▶ [WHAT THE TASK ASKS]: Every entry below needs to be copied exactly.
- - -
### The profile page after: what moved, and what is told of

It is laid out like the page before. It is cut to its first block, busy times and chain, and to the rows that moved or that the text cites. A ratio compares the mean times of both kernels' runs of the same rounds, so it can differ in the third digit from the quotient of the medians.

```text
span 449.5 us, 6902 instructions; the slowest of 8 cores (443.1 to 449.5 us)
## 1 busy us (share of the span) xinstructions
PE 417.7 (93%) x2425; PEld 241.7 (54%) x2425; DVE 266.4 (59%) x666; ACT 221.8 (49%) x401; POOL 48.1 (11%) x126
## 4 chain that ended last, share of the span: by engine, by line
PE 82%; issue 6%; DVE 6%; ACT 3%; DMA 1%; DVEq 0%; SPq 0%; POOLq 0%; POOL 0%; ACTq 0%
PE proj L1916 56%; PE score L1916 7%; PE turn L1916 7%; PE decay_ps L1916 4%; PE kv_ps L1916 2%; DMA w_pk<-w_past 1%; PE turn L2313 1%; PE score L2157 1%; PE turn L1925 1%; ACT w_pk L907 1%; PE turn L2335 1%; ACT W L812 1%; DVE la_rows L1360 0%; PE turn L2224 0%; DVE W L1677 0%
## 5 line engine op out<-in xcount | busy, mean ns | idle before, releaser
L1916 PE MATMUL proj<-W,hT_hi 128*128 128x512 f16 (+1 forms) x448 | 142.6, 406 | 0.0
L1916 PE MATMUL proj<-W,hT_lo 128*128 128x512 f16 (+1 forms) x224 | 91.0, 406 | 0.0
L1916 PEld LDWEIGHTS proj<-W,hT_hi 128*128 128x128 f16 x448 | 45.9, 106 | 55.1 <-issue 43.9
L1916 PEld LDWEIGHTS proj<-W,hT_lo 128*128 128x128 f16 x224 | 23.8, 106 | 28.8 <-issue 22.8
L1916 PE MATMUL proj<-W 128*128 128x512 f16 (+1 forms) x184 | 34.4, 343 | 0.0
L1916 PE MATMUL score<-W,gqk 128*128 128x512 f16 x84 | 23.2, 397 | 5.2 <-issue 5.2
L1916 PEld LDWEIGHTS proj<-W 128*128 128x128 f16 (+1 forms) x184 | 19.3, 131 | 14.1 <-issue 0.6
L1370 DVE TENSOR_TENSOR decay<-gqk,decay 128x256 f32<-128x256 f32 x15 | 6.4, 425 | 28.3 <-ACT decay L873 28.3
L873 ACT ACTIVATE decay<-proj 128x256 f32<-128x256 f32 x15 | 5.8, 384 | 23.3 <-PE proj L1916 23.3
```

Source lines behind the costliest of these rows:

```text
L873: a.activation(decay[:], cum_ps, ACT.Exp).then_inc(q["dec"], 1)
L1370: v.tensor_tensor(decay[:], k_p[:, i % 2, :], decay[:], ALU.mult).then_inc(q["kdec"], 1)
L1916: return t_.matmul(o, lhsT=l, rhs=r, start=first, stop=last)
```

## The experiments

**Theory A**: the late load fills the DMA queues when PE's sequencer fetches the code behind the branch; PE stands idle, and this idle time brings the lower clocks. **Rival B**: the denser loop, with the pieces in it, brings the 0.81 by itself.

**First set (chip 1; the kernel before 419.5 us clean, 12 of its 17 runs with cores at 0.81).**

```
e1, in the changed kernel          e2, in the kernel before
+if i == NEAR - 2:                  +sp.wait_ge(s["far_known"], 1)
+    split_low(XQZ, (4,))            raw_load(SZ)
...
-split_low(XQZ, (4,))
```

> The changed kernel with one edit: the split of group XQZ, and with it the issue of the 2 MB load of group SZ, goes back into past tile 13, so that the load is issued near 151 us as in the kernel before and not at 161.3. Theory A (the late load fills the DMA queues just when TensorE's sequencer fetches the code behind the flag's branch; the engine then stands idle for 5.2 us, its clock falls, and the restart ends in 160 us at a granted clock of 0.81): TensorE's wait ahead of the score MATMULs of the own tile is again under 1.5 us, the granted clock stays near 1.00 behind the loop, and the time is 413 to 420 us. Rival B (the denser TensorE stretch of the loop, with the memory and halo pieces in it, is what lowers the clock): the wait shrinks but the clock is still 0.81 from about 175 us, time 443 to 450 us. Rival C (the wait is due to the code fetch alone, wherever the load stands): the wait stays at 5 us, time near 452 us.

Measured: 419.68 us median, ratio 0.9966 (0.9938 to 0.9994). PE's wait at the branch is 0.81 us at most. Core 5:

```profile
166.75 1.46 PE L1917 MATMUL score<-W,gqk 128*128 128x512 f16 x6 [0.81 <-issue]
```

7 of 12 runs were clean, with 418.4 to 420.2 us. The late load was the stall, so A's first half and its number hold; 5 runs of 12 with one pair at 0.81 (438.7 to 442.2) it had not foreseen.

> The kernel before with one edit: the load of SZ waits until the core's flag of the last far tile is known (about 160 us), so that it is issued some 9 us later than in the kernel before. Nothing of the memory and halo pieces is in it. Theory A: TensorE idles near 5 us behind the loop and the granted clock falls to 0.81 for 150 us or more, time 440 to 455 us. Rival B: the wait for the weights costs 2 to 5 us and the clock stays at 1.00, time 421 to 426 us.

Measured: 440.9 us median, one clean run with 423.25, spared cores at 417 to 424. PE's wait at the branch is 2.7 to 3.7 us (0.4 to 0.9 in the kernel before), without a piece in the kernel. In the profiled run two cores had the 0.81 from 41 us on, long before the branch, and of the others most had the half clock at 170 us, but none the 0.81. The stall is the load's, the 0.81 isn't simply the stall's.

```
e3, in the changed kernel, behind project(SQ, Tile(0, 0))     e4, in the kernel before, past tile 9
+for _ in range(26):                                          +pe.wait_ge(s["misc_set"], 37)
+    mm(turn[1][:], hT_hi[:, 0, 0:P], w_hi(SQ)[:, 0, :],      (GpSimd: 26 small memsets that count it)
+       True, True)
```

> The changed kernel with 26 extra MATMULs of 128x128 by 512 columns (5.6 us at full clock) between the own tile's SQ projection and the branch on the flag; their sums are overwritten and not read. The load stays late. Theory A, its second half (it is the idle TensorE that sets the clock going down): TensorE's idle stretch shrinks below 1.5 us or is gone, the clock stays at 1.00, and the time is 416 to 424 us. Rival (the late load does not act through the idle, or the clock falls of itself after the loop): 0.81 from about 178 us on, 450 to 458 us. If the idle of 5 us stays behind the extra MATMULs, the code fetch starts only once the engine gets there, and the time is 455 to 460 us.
- - -
▶ [EXERCISE ANSWER]:
### The profile page after: what moved, and what is told of

It is laid out like the page before. It is cut to its first block, busy times and chain, and to the rows that moved or that the text cites. A ratio compares the mean times of both kernels' runs of the same rounds, so it can differ in the third digit from the quotient of the medians.

```text
span 449.5 us, 6902 instructions; the slowest of 8 cores (443.1 to 449.5 us)
## 1 busy us (share of the span) xinstructions
PE 417.7 (93%) x2425; PEld 241.7 (54%) x2425; DVE 266.4 (59%) x666; ACT 221.8 (49%) x401; POOL 48.1 (11%) x126
## 4 chain that ended last, share of the span: by engine, by line
PE 82%; issue 6%; DVE 6%; ACT 3%; DMA 1%; DVEq 0%; SPq 0%; POOLq 0%; POOL 0%; ACTq 0%
PE proj L1916 56%; PE score L1916 7%; PE turn L1916 7%; PE decay_ps L1916 4%; PE kv_ps L1916 2%; DMA w_pk<-w_past 1%; PE turn L2313 1%; PE score L2157 1%; PE turn L1925 1%; ACT w_pk L907 1%; PE turn L2335 1%; ACT W L812 1%; DVE la_rows L1360 0%; PE turn L2224 0%; DVE W L1677 0%
## 5 line engine op out<-in xcount | busy, mean ns | idle before, releaser
L1916 PE MATMUL proj<-W,hT_hi 128*128 128x512 f16 (+1 forms) x448 | 142.6, 406 | 0.0
L1916 PE MATMUL proj<-W,hT_lo 128*128 128x512 f16 (+1 forms) x224 | 91.0, 406 | 0.0
L1916 PEld LDWEIGHTS proj<-W,hT_hi 128*128 128x128 f16 x448 | 45.9, 106 | 55.1 <-issue 43.9
L1916 PEld LDWEIGHTS proj<-W,hT_lo 128*128 128x128 f16 x224 | 23.8, 106 | 28.8 <-issue 22.8
L1916 PE MATMUL proj<-W 128*128 128x512 f16 (+1 forms) x184 | 34.4, 343 | 0.0
L1916 PE MATMUL score<-W,gqk 128*128 128x512 f16 x84 | 23.2, 397 | 5.2 <-issue 5.2
L1916 PEld LDWEIGHTS proj<-W 128*128 128x128 f16 (+1 forms) x184 | 19.3, 131 | 14.1 <-issue 0.6
L1370 DVE TENSOR_TENSOR decay<-gqk,decay 128x256 f32<-128x256 f32 x15 | 6.4, 425 | 28.3 <-ACT decay L873 28.3
L873 ACT ACTIVATE decay<-proj 128x256 f32<-128x256 f32 x15 | 5.8, 384 | 23.3 <-PE proj L1916 23.3
```

Source lines behind the costliest of these rows:

```text
L873: a.activation(decay[:], cum_ps, ACT.Exp).then_inc(q["dec"], 1)
L1370: v.tensor_tensor(decay[:], k_p[:, i % 2, :], decay[:], ALU.mult).then_inc(q["kdec"], 1)
L1916: return t_.matmul(o, lhsT=l, rhs=r, start=first, stop=last)
```

## The experiments

**Theory A**: the late load fills the DMA queues when PE's sequencer fetches the code behind the branch; PE stands idle, and this idle time brings the lower clocks. **Rival B**: the denser loop, with the pieces in it, brings the 0.81 by itself.

**First set (chip 1; the kernel before 419.5 us clean, 12 of its 17 runs with cores at 0.81).**

```
e1, in the changed kernel          e2, in the kernel before
+if i == NEAR - 2:                  +sp.wait_ge(s["far_known"], 1)
+    split_low(XQZ, (4,))            raw_load(SZ)
...
-split_low(XQZ, (4,))
```

> The changed kernel with one edit: the split of group XQZ, and with it the issue of the 2 MB load of group SZ, goes back into past tile 13, so that the load is issued near 151 us as in the kernel before and not at 161.3. Theory A (the late load fills the DMA queues just when TensorE's sequencer fetches the code behind the flag's branch; the engine then stands idle for 5.2 us, its clock falls, and the restart ends in 160 us at a granted clock of 0.81): TensorE's wait ahead of the score MATMULs of the own tile is again under 1.5 us, the granted clock stays near 1.00 behind the loop, and the time is 413 to 420 us. Rival B (the denser TensorE stretch of the loop, with the memory and halo pieces in it, is what lowers the clock): the wait shrinks but the clock is still 0.81 from about 175 us, time 443 to 450 us. Rival C (the wait is due to the code fetch alone, wherever the load stands): the wait stays at 5 us, time near 452 us.

Measured: 419.68 us median, ratio 0.9966 (0.9938 to 0.9994). PE's wait at the branch is 0.81 us at most. Core 5:

```profile
166.75 1.46 PE L1917 MATMUL score<-W,gqk 128*128 128x512 f16 x6 [0.81 <-issue]
```

7 of 12 runs were clean, with 418.4 to 420.2 us. The late load was the stall, so A's first half and its number hold; 5 runs of 12 with one pair at 0.81 (438.7 to 442.2) it had not foreseen.

> The kernel before with one edit: the load of SZ waits until the core's flag of the last far tile is known (about 160 us), so that it is issued some 9 us later than in the kernel before. Nothing of the memory and halo pieces is in it. Theory A: TensorE idles near 5 us behind the loop and the granted clock falls to 0.81 for 150 us or more, time 440 to 455 us. Rival B: the wait for the weights costs 2 to 5 us and the clock stays at 1.00, time 421 to 426 us.

Measured: 440.9 us median, one clean run with 423.25, spared cores at 417 to 424. PE's wait at the branch is 2.7 to 3.7 us (0.4 to 0.9 in the kernel before), without a piece in the kernel. In the profiled run two cores had the 0.81 from 41 us on, long before the branch, and of the others most had the half clock at 170 us, but none the 0.81. The stall is the load's, the 0.81 isn't simply the stall's.

```
e3, in the changed kernel, behind project(SQ, Tile(0, 0))     e4, in the kernel before, past tile 9
+for _ in range(26):                                          +pe.wait_ge(s["misc_set"], 37)
+    mm(turn[1][:], hT_hi[:, 0, 0:P], w_hi(SQ)[:, 0, :],      (GpSimd: 26 small memsets that count it)
+       True, True)
```

> The changed kernel with 26 extra MATMULs of 128x128 by 512 columns (5.6 us at full clock) between the own tile's SQ projection and the branch on the flag; their sums are overwritten and not read. The load stays late. Theory A, its second half (it is the idle TensorE that sets the clock going down): TensorE's idle stretch shrinks below 1.5 us or is gone, the clock stays at 1.00, and the time is 416 to 424 us. Rival (the late load does not act through the idle, or the clock falls of itself after the loop): 0.81 from about 178 us on, 450 to 458 us. If the idle of 5 us stays behind the extra MATMULs, the code fetch starts only once the engine gets there, and the time is 455 to 460 us.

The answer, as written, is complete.